What you should do
Scan the entries that follow and copy out every line containing "attention".

── Study material

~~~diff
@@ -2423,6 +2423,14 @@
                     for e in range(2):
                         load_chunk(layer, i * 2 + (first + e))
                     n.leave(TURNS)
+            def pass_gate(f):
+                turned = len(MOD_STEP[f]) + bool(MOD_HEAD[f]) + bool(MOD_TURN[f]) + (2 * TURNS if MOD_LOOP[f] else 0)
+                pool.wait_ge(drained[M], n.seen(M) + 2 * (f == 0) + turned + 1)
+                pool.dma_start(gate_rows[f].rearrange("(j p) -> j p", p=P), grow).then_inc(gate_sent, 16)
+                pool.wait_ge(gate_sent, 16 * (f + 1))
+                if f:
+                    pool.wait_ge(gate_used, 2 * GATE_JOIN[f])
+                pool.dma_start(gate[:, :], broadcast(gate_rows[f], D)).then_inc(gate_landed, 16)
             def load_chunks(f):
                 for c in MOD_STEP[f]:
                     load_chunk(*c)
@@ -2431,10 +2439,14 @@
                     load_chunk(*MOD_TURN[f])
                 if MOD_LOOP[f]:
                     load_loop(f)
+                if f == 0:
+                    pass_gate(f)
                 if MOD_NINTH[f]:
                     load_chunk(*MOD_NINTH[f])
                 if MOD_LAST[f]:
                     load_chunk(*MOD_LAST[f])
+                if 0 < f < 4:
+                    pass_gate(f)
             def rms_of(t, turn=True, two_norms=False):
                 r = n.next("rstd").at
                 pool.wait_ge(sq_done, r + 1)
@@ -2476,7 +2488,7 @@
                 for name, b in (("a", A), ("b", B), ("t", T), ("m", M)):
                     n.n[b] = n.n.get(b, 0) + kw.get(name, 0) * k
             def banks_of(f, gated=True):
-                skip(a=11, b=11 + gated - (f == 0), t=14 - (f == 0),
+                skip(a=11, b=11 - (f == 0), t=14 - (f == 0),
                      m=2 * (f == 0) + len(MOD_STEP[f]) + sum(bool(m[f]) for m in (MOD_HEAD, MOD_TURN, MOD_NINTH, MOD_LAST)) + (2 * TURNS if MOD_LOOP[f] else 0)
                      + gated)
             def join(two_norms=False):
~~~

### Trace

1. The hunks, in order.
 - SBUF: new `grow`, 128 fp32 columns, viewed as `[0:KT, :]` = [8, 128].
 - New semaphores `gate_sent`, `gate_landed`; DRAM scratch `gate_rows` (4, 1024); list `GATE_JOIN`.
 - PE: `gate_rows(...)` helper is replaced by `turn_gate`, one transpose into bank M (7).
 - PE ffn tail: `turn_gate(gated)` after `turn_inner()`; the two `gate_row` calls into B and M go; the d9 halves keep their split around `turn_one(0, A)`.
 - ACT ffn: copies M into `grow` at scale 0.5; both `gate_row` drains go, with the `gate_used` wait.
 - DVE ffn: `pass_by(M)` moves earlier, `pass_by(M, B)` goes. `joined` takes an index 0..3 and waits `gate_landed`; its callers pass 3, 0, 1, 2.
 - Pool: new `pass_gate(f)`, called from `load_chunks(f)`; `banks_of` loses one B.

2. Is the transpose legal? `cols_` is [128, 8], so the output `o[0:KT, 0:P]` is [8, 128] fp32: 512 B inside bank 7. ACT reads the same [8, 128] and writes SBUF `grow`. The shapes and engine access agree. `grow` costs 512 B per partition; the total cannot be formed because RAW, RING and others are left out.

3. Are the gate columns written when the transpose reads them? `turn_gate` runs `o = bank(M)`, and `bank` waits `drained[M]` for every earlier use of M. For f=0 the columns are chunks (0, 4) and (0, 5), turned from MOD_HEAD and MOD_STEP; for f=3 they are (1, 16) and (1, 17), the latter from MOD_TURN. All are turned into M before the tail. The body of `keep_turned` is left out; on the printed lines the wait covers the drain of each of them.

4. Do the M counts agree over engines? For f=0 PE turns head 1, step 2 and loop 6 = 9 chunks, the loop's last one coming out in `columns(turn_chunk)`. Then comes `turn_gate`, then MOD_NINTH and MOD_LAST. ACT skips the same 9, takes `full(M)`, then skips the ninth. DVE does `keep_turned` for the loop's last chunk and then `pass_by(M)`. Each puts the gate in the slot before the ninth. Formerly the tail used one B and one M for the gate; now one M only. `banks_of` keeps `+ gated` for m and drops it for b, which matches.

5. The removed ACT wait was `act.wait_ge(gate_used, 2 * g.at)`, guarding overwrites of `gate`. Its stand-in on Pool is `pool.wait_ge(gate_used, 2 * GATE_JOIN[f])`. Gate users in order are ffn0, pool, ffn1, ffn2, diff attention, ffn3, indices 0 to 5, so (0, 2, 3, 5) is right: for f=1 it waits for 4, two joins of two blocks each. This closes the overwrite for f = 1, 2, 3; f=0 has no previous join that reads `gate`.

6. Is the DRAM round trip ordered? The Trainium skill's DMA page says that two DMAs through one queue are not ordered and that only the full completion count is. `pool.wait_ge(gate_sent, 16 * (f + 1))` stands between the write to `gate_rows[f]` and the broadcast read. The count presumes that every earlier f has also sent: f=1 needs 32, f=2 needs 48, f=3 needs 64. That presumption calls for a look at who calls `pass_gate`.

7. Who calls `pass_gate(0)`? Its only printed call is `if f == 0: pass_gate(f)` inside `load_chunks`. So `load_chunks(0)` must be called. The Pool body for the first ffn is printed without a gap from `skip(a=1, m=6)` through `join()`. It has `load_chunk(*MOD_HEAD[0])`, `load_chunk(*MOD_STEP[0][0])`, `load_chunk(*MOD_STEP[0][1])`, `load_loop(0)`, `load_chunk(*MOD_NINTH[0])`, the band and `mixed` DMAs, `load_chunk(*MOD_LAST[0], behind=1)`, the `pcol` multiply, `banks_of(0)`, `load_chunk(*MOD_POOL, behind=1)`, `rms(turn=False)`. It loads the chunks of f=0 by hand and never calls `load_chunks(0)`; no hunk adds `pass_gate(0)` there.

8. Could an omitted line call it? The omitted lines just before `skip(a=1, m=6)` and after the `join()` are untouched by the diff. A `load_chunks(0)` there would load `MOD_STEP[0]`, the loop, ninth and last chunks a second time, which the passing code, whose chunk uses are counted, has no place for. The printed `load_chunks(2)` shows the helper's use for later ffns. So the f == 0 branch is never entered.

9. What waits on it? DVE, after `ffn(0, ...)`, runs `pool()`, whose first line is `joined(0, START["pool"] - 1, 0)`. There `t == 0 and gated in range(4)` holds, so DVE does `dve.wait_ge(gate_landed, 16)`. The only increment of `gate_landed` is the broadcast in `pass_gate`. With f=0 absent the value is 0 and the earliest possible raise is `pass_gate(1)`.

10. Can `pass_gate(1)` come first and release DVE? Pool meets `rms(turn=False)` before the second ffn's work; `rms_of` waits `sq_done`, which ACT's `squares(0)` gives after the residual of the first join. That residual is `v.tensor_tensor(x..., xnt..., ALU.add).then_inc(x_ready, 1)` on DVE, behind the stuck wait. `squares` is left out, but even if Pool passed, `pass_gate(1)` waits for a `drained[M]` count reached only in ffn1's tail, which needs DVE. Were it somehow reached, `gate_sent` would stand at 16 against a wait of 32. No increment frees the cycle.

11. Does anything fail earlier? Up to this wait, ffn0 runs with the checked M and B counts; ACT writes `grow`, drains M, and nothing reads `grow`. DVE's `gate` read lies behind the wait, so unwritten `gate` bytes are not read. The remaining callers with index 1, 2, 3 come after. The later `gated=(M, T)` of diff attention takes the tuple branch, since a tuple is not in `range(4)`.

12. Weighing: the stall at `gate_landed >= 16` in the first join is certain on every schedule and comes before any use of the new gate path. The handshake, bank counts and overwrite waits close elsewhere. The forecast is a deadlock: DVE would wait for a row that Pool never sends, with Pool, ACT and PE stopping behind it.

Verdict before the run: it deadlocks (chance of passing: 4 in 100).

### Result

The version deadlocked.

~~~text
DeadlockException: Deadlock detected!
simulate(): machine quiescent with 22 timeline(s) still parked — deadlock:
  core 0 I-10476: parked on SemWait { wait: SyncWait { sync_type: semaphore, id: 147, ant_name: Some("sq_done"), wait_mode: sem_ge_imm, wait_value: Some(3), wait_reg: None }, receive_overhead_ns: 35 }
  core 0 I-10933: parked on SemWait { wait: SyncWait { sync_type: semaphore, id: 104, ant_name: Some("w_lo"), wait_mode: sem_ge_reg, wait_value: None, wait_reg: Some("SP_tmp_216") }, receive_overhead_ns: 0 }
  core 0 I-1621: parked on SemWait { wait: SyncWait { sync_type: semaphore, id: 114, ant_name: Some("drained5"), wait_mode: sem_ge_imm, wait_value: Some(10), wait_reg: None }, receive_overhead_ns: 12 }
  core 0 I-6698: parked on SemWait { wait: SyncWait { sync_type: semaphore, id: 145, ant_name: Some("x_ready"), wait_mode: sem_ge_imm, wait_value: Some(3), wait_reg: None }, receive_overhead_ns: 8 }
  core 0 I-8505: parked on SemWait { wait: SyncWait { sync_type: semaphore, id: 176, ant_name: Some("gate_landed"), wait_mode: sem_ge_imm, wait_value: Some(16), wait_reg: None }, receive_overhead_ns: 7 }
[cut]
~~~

────

Written solution
5. The removed ACT wait was `act.wait_ge(gate_used, 2 * g.at)`, guarding overwrites of `gate`. Its stand-in on Pool is `pool.wait_ge(gate_used, 2 * GATE_JOIN[f])`. Gate users in order are ffn0, pool, ffn1, ffn2, diff attention, ffn3, indices 0 to 5, so (0, 2, 3, 5) is right: for f=1 it waits for 4, two joins of two blocks each. This closes the overwrite for f = 1, 2, 3; f=0 has no previous join that reads `gate`.
11. Does anything fail earlier? Up to this wait, ffn0 runs with the checked M and B counts; ACT writes `grow`, drains M, and nothing reads `grow`. DVE's `gate` read lies behind the wait, so unwritten `gate` bytes are not read. The remaining callers with index 1, 2, 3 come after. The later `gated=(M, T)` of diff attention takes the tuple branch, since a tuple is not in `range(4)`.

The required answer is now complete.